(Stored records)
◇ ◇ ◇ ◇ ◇ ◇ ◇

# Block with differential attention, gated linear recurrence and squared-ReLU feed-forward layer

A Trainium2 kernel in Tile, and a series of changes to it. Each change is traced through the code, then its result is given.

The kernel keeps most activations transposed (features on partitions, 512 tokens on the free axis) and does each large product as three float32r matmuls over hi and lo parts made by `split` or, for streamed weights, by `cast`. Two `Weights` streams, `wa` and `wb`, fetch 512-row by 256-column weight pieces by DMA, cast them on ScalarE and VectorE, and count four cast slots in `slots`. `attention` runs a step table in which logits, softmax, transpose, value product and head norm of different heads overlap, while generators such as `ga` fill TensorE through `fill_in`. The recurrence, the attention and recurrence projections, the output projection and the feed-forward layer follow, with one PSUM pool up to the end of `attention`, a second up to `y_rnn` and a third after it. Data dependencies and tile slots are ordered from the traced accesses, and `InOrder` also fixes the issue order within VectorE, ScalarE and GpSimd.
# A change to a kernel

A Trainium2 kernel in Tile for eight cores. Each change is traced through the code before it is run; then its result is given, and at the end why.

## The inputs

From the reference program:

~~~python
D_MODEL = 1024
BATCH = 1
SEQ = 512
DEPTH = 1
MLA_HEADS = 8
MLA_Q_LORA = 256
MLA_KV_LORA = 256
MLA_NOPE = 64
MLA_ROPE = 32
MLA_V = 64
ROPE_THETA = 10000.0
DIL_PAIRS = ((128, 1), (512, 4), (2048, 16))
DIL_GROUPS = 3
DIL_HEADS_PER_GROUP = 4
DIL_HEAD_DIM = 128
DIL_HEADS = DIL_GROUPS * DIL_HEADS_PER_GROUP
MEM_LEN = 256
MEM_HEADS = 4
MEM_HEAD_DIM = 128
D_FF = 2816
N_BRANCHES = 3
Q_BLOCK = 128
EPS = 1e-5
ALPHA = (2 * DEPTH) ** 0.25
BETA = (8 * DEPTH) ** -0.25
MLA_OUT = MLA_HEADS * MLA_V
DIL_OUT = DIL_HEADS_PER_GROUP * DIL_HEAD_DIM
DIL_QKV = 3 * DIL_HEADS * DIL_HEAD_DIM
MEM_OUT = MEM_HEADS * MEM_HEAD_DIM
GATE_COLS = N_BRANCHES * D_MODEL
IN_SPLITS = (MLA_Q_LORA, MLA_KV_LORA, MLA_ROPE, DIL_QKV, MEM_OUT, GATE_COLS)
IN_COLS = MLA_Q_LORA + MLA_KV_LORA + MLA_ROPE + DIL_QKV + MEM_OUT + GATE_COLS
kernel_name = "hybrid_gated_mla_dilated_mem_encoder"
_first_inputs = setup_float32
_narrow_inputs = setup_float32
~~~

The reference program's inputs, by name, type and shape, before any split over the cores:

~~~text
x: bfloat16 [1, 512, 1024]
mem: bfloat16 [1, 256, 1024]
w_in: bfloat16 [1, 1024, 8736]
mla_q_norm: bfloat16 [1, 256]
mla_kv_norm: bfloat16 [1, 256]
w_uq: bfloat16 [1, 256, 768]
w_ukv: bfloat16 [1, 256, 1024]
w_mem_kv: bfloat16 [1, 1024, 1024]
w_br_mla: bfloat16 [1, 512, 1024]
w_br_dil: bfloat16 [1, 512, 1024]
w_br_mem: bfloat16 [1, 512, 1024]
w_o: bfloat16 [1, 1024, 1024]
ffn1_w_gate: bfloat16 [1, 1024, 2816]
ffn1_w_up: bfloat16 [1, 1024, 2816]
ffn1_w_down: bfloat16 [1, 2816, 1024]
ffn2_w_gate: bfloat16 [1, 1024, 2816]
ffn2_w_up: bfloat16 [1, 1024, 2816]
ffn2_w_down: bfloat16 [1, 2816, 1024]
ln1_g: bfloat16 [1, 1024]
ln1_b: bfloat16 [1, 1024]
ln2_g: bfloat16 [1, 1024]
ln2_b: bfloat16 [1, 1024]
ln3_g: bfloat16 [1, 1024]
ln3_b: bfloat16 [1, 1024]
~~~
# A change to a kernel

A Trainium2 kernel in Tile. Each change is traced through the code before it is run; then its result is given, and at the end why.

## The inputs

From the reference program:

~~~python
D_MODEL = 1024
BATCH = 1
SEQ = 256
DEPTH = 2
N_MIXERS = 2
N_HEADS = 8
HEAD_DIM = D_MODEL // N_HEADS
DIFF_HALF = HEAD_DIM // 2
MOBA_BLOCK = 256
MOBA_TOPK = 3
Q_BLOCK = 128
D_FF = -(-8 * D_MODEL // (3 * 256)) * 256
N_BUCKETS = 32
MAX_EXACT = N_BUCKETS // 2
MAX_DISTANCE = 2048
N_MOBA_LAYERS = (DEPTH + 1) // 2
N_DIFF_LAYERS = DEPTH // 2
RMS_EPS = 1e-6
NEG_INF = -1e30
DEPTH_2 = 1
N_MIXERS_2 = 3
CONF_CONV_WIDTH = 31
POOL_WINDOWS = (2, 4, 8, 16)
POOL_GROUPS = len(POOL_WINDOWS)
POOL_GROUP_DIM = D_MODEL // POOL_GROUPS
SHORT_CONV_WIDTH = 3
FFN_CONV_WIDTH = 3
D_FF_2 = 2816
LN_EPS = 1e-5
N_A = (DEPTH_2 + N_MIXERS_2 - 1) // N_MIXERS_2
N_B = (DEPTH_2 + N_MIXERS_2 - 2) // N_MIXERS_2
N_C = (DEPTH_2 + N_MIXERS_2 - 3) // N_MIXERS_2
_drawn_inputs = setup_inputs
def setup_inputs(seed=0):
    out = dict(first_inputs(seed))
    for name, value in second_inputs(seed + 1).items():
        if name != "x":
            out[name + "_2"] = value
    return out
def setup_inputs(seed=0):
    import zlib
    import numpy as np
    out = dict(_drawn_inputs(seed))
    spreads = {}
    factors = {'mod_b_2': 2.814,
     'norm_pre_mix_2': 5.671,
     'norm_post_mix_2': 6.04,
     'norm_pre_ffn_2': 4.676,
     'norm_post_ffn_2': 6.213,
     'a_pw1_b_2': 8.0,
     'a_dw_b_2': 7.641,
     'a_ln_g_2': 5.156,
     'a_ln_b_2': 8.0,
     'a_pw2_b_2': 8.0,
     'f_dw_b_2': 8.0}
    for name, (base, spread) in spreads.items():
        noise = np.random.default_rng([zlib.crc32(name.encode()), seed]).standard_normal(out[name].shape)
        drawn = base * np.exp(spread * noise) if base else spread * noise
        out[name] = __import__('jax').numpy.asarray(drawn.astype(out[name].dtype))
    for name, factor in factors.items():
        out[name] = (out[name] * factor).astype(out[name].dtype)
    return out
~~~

◇ ◇ ◇ ◇ ◇ ◇ ◇

What this task involves:
In your reply, restate every entry exactly.

Exercise answer:
# Block with differential attention, gated linear recurrence and squared-ReLU feed-forward layer

A Trainium2 kernel in Tile, and a series of changes to it. Each change is traced through the code, then its result is given.

The kernel keeps most activations transposed (features on partitions, 512 tokens on the free axis) and does each large product as three float32r matmuls over hi and lo parts made by `split` or, for streamed weights, by `cast`. Two `Weights` streams, `wa` and `wb`, fetch 512-row by 256-column weight pieces by DMA, cast them on ScalarE and VectorE, and count four cast slots in `slots`. `attention` runs a step table in which logits, softmax, transpose, value product and head norm of different heads overlap, while generators such as `ga` fill TensorE through `fill_in`. The recurrence, the attention and recurrence projections, the output projection and the feed-forward layer follow, with one PSUM pool up to the end of `attention`, a second up to `y_rnn` and a third after it. Data dependencies and tile slots are ordered from the traced accesses, and `InOrder` also fixes the issue order within VectorE, ScalarE and GpSimd.
# A change to a kernel

A Trainium2 kernel in Tile for eight cores. Each change is traced through the code before it is run; then its result is given, and at the end why.

## The inputs

From the reference program:

~~~python
D_MODEL = 1024
BATCH = 1
SEQ = 512
DEPTH = 1
MLA_HEADS = 8
MLA_Q_LORA = 256
MLA_KV_LORA = 256
MLA_NOPE = 64
MLA_ROPE = 32
MLA_V = 64
ROPE_THETA = 10000.0
DIL_PAIRS = ((128, 1), (512, 4), (2048, 16))
DIL_GROUPS = 3
DIL_HEADS_PER_GROUP = 4
DIL_HEAD_DIM = 128
DIL_HEADS = DIL_GROUPS * DIL_HEADS_PER_GROUP
MEM_LEN = 256
MEM_HEADS = 4
MEM_HEAD_DIM = 128
D_FF = 2816
N_BRANCHES = 3
Q_BLOCK = 128
EPS = 1e-5
ALPHA = (2 * DEPTH) ** 0.25
BETA = (8 * DEPTH) ** -0.25
MLA_OUT = MLA_HEADS * MLA_V
DIL_OUT = DIL_HEADS_PER_GROUP * DIL_HEAD_DIM
DIL_QKV = 3 * DIL_HEADS * DIL_HEAD_DIM
MEM_OUT = MEM_HEADS * MEM_HEAD_DIM
GATE_COLS = N_BRANCHES * D_MODEL
IN_SPLITS = (MLA_Q_LORA, MLA_KV_LORA, MLA_ROPE, DIL_QKV, MEM_OUT, GATE_COLS)
IN_COLS = MLA_Q_LORA + MLA_KV_LORA + MLA_ROPE + DIL_QKV + MEM_OUT + GATE_COLS
kernel_name = "hybrid_gated_mla_dilated_mem_encoder"
_first_inputs = setup_float32
_narrow_inputs = setup_float32
~~~

The reference program's inputs, by name, type and shape, before any split over the cores:

~~~text
x: bfloat16 [1, 512, 1024]
mem: bfloat16 [1, 256, 1024]
w_in: bfloat16 [1, 1024, 8736]
mla_q_norm: bfloat16 [1, 256]
mla_kv_norm: bfloat16 [1, 256]
w_uq: bfloat16 [1, 256, 768]
w_ukv: bfloat16 [1, 256, 1024]
w_mem_kv: bfloat16 [1, 1024, 1024]
w_br_mla: bfloat16 [1, 512, 1024]
w_br_dil: bfloat16 [1, 512, 1024]
w_br_mem: bfloat16 [1, 512, 1024]
w_o: bfloat16 [1, 1024, 1024]
ffn1_w_gate: bfloat16 [1, 1024, 2816]
ffn1_w_up: bfloat16 [1, 1024, 2816]
ffn1_w_down: bfloat16 [1, 2816, 1024]
ffn2_w_gate: bfloat16 [1, 1024, 2816]
ffn2_w_up: bfloat16 [1, 1024, 2816]
ffn2_w_down: bfloat16 [1, 2816, 1024]
ln1_g: bfloat16 [1, 1024]
ln1_b: bfloat16 [1, 1024]
ln2_g: bfloat16 [1, 1024]
ln2_b: bfloat16 [1, 1024]
ln3_g: bfloat16 [1, 1024]
ln3_b: bfloat16 [1, 1024]
~~~
# A change to a kernel

A Trainium2 kernel in Tile. Each change is traced through the code before it is run; then its result is given, and at the end why.

## The inputs

From the reference program:

~~~python
D_MODEL = 1024
BATCH = 1
SEQ = 256
DEPTH = 2
N_MIXERS = 2
N_HEADS = 8
HEAD_DIM = D_MODEL // N_HEADS
DIFF_HALF = HEAD_DIM // 2
MOBA_BLOCK = 256
MOBA_TOPK = 3
Q_BLOCK = 128
D_FF = -(-8 * D_MODEL // (3 * 256)) * 256
N_BUCKETS = 32
MAX_EXACT = N_BUCKETS // 2
MAX_DISTANCE = 2048
N_MOBA_LAYERS = (DEPTH + 1) // 2
N_DIFF_LAYERS = DEPTH // 2
RMS_EPS = 1e-6
NEG_INF = -1e30
DEPTH_2 = 1
N_MIXERS_2 = 3
CONF_CONV_WIDTH = 31
POOL_WINDOWS = (2, 4, 8, 16)
POOL_GROUPS = len(POOL_WINDOWS)
POOL_GROUP_DIM = D_MODEL // POOL_GROUPS
SHORT_CONV_WIDTH = 3
FFN_CONV_WIDTH = 3
D_FF_2 = 2816
LN_EPS = 1e-5
N_A = (DEPTH_2 + N_MIXERS_2 - 1) // N_MIXERS_2
N_B = (DEPTH_2 + N_MIXERS_2 - 2) // N_MIXERS_2
N_C = (DEPTH_2 + N_MIXERS_2 - 3) // N_MIXERS_2
_drawn_inputs = setup_inputs
def setup_inputs(seed=0):
    out = dict(first_inputs(seed))
    for name, value in second_inputs(seed + 1).items():
        if name != "x":
            out[name + "_2"] = value
    return out
def setup_inputs(seed=0):
    import zlib
    import numpy as np
    out = dict(_drawn_inputs(seed))
    spreads = {}
    factors = {'mod_b_2': 2.814,
     'norm_pre_mix_2': 5.671,
     'norm_post_mix_2': 6.04,
     'norm_pre_ffn_2': 4.676,
     'norm_post_ffn_2': 6.213,
     'a_pw1_b_2': 8.0,
     'a_dw_b_2': 7.641,
     'a_ln_g_2': 5.156,
     'a_ln_b_2': 8.0,
     'a_pw2_b_2': 8.0,
     'f_dw_b_2': 8.0}
    for name, (base, spread) in spreads.items():
        noise = np.random.default_rng([zlib.crc32(name.encode()), seed]).standard_normal(out[name].shape)
        drawn = base * np.exp(spread * noise) if base else spread * noise
        out[name] = __import__('jax').numpy.asarray(drawn.astype(out[name].dtype))
    for name, factor in factors.items():
        out[name] = (out[name] * factor).astype(out[name].dtype)
    return out
~~~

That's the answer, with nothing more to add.